Show each line of the data below that has the string "taken" in it.

##### Input for this task

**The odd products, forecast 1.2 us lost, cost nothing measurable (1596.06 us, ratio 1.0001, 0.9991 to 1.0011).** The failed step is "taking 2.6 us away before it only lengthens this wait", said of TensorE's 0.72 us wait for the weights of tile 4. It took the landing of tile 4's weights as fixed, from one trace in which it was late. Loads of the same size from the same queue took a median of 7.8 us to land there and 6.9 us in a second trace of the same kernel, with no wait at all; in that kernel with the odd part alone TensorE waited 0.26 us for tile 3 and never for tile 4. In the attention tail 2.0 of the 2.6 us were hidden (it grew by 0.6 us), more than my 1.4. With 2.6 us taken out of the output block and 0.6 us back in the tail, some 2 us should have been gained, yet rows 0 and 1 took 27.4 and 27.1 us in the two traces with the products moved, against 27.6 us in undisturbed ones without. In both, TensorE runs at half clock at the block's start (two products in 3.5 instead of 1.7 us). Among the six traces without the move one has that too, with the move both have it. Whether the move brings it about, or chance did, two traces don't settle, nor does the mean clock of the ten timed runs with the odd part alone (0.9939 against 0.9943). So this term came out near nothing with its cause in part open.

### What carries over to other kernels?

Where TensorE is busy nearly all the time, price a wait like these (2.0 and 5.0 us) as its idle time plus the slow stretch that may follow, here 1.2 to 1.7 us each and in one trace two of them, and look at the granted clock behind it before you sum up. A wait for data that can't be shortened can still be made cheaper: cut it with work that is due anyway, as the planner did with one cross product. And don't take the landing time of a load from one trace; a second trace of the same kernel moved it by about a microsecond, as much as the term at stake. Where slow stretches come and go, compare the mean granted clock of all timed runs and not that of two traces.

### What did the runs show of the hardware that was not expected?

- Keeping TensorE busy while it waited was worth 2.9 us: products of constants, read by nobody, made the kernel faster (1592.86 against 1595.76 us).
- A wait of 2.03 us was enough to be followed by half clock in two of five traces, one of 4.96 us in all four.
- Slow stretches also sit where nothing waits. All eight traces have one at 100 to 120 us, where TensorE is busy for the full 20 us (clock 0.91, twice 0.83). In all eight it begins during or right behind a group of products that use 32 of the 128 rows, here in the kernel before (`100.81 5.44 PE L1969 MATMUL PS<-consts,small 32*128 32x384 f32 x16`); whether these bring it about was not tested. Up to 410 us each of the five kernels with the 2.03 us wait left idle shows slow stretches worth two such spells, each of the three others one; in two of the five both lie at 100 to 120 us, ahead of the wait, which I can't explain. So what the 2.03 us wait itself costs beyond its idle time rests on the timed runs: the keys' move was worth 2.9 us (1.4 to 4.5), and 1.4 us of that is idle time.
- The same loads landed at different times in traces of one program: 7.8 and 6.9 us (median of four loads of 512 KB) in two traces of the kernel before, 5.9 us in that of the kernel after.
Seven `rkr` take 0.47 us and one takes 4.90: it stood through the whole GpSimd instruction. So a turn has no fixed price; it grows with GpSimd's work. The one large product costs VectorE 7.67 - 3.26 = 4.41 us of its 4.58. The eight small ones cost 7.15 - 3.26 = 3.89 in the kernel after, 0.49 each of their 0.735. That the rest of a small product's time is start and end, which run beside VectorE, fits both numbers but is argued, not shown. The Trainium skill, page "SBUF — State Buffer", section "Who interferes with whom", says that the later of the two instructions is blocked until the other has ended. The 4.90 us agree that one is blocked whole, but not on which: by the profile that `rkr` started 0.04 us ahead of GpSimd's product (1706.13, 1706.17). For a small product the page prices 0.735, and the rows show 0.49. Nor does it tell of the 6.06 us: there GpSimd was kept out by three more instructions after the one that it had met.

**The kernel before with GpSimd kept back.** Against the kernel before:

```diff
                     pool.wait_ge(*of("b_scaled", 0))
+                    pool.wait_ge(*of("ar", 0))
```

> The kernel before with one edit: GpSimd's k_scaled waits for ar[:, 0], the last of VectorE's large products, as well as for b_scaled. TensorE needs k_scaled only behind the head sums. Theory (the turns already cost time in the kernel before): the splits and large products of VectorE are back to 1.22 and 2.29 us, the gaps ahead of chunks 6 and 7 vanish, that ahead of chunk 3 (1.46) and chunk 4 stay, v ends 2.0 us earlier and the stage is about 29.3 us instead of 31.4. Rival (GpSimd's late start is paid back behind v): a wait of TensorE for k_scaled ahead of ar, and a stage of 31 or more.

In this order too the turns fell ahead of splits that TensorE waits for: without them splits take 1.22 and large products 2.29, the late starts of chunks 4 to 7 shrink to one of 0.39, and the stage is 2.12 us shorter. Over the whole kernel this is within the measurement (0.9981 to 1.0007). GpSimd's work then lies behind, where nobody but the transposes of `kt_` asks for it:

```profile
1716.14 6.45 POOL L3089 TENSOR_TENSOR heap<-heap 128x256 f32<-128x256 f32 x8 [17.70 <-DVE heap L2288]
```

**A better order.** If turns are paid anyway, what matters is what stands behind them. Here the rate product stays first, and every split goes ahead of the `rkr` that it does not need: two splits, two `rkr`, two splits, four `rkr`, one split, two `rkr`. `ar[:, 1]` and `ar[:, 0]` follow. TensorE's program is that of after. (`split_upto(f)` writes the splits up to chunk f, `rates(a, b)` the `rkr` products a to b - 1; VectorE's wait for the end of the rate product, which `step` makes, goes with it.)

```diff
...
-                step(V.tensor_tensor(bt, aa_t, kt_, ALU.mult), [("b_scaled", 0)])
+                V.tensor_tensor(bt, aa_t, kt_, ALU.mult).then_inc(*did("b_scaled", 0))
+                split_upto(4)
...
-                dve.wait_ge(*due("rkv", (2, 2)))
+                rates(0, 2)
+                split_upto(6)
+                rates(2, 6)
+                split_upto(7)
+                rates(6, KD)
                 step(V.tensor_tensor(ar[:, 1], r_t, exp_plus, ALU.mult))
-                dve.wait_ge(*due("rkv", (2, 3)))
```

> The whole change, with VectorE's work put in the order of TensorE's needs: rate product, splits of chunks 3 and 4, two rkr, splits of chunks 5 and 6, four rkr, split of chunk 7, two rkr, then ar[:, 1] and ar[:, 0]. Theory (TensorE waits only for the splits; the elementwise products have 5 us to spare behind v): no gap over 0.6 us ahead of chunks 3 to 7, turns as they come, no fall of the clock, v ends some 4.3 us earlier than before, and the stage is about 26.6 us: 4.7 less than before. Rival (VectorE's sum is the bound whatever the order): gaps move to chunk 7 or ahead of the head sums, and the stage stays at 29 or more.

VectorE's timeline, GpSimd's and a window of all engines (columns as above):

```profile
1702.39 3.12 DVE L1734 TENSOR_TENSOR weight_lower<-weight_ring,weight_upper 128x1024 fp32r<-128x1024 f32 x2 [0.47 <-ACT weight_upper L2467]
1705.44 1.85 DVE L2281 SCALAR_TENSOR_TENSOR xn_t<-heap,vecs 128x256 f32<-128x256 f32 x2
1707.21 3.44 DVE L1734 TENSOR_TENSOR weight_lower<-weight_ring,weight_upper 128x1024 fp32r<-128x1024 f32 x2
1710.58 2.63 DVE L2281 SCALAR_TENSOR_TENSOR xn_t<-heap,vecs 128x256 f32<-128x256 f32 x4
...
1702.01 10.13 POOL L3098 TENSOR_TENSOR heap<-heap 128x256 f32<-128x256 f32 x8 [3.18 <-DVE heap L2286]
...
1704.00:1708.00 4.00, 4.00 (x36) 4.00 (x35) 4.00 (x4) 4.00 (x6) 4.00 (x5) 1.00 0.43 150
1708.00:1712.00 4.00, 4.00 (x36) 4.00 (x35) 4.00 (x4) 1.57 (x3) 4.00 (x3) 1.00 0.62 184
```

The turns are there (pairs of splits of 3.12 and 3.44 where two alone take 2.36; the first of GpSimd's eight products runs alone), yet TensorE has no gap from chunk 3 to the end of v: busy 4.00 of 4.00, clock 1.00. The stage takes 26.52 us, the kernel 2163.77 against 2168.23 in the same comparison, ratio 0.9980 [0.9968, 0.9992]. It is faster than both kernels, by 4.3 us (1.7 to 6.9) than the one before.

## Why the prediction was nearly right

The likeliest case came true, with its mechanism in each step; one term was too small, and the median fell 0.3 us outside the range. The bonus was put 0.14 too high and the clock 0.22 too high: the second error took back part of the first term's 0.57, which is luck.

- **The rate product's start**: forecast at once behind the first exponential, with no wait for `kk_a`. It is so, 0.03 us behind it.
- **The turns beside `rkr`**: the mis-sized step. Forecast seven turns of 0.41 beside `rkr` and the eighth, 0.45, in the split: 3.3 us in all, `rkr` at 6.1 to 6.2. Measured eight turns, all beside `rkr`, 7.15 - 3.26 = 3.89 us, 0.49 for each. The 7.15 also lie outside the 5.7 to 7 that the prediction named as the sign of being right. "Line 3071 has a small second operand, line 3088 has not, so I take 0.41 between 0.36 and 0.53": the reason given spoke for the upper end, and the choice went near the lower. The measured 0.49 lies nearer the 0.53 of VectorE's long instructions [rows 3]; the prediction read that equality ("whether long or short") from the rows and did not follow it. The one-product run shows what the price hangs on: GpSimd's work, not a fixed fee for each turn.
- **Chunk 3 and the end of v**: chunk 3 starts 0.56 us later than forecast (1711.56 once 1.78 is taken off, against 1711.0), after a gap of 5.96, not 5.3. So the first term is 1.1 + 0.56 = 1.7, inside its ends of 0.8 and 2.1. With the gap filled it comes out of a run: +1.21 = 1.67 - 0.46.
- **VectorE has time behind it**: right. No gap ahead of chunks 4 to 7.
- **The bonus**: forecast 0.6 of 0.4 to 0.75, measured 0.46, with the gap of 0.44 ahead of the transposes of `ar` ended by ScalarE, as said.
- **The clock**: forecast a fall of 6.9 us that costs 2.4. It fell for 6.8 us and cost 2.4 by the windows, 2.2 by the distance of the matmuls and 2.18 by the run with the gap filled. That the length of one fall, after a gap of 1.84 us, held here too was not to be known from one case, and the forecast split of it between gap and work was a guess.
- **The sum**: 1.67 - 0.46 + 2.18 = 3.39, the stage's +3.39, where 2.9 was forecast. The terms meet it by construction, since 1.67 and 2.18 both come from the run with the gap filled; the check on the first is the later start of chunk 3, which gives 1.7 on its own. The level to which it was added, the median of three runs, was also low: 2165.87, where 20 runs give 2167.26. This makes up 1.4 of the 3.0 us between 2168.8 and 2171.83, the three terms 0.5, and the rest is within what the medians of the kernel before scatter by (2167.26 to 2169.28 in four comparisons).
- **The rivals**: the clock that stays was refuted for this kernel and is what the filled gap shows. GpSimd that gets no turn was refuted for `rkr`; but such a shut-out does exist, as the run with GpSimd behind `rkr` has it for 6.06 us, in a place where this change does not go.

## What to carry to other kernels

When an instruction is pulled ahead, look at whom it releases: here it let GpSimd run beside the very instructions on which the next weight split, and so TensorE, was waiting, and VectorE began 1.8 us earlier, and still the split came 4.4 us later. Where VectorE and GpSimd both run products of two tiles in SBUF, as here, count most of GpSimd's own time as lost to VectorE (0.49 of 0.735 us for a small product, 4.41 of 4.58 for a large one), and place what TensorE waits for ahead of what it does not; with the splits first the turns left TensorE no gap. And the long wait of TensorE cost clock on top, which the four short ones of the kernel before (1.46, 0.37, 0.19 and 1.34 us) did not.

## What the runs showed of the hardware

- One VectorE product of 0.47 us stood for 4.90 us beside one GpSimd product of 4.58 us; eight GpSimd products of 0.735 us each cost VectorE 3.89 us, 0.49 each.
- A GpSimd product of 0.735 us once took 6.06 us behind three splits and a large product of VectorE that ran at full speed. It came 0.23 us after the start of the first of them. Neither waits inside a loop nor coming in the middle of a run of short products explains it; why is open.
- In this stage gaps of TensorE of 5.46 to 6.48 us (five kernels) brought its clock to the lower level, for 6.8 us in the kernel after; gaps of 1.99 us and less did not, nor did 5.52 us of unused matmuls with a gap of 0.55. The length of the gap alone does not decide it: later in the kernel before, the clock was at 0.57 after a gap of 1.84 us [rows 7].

##########

## Task solution
**The odd products, forecast 1.2 us lost, cost nothing measurable (1596.06 us, ratio 1.0001, 0.9991 to 1.0011).** The failed step is "taking 2.6 us away before it only lengthens this wait", said of TensorE's 0.72 us wait for the weights of tile 4. It took the landing of tile 4's weights as fixed, from one trace in which it was late. Loads of the same size from the same queue took a median of 7.8 us to land there and 6.9 us in a second trace of the same kernel, with no wait at all; in that kernel with the odd part alone TensorE waited 0.26 us for tile 3 and never for tile 4. In the attention tail 2.0 of the 2.6 us were hidden (it grew by 0.6 us), more than my 1.4. With 2.6 us taken out of the output block and 0.6 us back in the tail, some 2 us should have been gained, yet rows 0 and 1 took 27.4 and 27.1 us in the two traces with the products moved, against 27.6 us in undisturbed ones without. In both, TensorE runs at half clock at the block's start (two products in 3.5 instead of 1.7 us). Among the six traces without the move one has that too, with the move both have it. Whether the move brings it about, or chance did, two traces don't settle, nor does the mean clock of the ten timed runs with the odd part alone (0.9939 against 0.9943). So this term came out near nothing with its cause in part open.
- **Chunk 3 and the end of v**: chunk 3 starts 0.56 us later than forecast (1711.56 once 1.78 is taken off, against 1711.0), after a gap of 5.96, not 5.3. So the first term is 1.1 + 0.56 = 1.7, inside its ends of 0.8 and 2.1. With the gap filled it comes out of a run: +1.21 = 1.67 - 0.46.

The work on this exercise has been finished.